(Source information):
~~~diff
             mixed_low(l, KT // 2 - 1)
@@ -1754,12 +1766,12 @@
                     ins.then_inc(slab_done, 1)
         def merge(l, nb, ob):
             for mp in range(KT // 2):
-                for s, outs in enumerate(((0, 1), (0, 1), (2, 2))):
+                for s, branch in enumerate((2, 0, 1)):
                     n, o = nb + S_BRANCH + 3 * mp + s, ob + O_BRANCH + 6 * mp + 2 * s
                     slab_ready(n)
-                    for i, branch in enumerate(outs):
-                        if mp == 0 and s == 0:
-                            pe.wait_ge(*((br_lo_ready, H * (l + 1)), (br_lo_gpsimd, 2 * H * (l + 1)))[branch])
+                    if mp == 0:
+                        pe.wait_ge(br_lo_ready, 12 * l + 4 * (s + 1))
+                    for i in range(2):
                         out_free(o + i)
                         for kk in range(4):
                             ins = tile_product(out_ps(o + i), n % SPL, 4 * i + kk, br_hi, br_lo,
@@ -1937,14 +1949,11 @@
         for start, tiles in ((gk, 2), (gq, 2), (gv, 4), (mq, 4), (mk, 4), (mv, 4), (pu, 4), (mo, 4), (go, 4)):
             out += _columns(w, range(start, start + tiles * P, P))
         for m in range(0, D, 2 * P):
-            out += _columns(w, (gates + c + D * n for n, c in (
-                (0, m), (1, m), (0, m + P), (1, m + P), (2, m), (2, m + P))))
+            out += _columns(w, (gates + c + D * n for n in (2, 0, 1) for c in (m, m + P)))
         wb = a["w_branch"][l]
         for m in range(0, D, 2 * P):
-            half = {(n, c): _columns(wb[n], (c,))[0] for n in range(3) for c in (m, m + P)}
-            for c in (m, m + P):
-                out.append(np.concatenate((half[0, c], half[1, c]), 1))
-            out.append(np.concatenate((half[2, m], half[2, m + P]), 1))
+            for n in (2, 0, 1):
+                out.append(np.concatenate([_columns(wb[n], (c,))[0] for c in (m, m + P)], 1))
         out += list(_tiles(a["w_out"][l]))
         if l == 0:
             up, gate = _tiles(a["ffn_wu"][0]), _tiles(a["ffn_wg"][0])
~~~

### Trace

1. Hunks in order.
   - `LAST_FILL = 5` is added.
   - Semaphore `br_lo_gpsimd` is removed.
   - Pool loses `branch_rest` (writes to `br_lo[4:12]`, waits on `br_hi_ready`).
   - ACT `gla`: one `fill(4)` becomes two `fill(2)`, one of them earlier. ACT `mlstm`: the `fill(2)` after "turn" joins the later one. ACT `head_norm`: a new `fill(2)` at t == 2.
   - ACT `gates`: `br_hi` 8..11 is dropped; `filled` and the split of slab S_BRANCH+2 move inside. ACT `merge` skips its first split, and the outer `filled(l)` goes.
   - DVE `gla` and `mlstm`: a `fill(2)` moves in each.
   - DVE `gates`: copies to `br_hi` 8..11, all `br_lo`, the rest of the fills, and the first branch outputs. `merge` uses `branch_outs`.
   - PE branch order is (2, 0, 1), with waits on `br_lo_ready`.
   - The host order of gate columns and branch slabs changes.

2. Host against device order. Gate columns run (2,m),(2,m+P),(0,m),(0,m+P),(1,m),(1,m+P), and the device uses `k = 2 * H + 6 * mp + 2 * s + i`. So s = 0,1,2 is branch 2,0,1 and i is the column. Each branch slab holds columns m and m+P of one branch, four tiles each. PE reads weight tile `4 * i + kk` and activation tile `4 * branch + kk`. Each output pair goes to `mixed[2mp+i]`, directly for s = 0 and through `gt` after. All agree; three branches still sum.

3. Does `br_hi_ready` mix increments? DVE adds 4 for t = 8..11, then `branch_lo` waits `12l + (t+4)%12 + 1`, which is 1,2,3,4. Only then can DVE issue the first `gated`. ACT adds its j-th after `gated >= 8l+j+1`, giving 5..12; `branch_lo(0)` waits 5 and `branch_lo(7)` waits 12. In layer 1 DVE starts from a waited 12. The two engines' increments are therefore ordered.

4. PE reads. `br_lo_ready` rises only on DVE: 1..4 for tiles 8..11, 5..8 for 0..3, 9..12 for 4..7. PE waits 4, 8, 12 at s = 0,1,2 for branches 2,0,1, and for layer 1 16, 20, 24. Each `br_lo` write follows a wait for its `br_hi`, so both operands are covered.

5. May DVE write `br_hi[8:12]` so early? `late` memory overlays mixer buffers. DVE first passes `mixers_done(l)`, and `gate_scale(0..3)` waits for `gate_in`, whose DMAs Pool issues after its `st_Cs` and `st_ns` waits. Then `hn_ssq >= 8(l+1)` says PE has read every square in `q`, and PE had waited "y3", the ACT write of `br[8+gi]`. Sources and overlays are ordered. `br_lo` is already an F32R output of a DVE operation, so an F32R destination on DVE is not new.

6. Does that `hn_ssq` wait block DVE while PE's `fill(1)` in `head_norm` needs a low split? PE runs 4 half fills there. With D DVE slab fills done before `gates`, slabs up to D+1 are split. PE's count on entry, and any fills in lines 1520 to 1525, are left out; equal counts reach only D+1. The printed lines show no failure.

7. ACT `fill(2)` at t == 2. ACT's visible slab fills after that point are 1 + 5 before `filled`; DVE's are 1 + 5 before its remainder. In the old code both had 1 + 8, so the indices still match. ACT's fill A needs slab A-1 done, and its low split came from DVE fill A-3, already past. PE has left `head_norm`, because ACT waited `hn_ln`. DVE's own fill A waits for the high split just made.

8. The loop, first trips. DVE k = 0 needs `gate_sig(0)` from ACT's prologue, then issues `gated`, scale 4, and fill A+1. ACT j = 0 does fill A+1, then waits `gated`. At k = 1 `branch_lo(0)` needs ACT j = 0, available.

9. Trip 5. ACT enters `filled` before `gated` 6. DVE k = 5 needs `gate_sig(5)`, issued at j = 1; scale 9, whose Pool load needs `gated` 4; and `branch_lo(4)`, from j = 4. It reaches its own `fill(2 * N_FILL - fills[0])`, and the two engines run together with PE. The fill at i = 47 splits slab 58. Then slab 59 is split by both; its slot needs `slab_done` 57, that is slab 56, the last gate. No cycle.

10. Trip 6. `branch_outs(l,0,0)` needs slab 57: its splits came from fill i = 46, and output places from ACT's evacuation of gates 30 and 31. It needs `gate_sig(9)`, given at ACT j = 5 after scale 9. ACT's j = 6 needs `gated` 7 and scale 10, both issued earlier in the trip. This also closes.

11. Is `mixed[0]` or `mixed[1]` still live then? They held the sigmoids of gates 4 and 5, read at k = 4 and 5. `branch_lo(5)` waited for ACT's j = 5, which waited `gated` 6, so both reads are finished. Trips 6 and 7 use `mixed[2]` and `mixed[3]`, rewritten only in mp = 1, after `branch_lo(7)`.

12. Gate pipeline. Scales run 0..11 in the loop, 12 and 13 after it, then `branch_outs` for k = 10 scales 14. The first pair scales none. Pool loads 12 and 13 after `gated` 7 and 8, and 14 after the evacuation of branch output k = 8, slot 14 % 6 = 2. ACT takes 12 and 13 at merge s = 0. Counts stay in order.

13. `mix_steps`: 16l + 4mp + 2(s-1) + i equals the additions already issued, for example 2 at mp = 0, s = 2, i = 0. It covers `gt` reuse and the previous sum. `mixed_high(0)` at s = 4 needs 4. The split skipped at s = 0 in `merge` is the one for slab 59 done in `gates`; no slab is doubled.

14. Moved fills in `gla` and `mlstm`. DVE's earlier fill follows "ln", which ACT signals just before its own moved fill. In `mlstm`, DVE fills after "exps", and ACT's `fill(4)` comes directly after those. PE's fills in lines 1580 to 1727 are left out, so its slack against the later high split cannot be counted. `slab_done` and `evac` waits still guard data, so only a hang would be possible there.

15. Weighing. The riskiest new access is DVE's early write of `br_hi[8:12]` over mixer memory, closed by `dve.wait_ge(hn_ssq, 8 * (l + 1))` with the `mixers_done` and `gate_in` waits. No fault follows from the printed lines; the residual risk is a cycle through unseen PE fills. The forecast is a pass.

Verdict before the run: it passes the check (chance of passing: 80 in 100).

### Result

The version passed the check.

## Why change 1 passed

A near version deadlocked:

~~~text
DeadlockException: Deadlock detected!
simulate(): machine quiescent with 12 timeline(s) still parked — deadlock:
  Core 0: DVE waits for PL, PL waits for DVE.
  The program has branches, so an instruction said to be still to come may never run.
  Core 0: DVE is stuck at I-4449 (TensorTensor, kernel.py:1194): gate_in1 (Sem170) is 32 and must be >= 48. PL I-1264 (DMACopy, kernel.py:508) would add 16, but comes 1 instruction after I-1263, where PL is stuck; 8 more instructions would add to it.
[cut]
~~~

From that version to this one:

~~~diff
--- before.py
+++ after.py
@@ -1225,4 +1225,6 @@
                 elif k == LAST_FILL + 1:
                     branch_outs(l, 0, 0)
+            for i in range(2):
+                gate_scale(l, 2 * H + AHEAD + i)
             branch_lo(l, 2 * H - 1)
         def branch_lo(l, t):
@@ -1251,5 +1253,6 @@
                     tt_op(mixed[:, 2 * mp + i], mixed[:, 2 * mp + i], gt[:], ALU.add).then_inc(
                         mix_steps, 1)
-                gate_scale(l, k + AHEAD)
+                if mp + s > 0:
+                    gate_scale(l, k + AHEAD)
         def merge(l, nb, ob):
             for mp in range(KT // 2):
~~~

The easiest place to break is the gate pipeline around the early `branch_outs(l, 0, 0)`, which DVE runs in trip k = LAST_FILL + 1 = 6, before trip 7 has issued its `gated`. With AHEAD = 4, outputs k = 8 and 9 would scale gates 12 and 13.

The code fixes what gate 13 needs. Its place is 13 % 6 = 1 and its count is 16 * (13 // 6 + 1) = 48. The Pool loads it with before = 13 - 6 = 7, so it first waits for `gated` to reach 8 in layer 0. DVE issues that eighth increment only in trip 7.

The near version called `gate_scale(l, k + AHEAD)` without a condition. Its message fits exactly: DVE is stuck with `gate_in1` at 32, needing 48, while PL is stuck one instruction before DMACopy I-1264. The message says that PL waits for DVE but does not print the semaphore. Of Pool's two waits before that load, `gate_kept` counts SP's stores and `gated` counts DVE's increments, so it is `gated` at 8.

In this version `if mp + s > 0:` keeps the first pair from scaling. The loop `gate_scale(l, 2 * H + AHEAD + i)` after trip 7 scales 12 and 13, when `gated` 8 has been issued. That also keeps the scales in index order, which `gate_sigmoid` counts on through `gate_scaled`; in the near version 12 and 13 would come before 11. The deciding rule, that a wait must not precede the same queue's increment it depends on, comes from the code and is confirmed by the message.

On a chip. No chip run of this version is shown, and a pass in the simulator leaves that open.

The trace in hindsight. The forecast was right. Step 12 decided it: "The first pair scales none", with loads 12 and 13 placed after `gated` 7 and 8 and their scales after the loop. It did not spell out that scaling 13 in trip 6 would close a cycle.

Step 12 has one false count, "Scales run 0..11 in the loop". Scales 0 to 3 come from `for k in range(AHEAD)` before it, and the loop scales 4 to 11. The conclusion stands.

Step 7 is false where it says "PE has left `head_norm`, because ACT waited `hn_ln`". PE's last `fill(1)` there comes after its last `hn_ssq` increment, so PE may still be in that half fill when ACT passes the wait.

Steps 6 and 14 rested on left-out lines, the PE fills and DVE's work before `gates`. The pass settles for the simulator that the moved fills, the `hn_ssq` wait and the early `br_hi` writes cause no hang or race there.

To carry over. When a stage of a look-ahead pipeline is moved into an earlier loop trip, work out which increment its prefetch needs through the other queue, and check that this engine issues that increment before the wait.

(Exercise objective):
Scan the records above for the string "already", then copy each line where it turns up.

(Output of the exercise):
5. May DVE write `br_hi[8:12]` so early? `late` memory overlays mixer buffers. DVE first passes `mixers_done(l)`, and `gate_scale(0..3)` waits for `gate_in`, whose DMAs Pool issues after its `st_Cs` and `st_ns` waits. Then `hn_ssq >= 8(l+1)` says PE has read every square in `q`, and PE had waited "y3", the ACT write of `br[8+gi]`. Sources and overlays are ordered. `br_lo` is already an F32R output of a DVE operation, so an F32R destination on DVE is not new.
7. ACT `fill(2)` at t == 2. ACT's visible slab fills after that point are 1 + 5 before `filled`; DVE's are 1 + 5 before its remainder. In the old code both had 1 + 8, so the indices still match. ACT's fill A needs slab A-1 done, and its low split came from DVE fill A-3, already past. PE has left `head_norm`, because ACT waited `hn_ln`. DVE's own fill A waits for the high split just made.
13. `mix_steps`: 16l + 4mp + 2(s-1) + i equals the additions already issued, for example 2 at mp = 0, s = 2, i = 0. It covers `gt` reuse and the previous sum. `mixed_high(0)` at s = 4 needs 4. The split skipped at s = 0 in `merge` is the one for slab 59 done in `gates`; no slab is doubled.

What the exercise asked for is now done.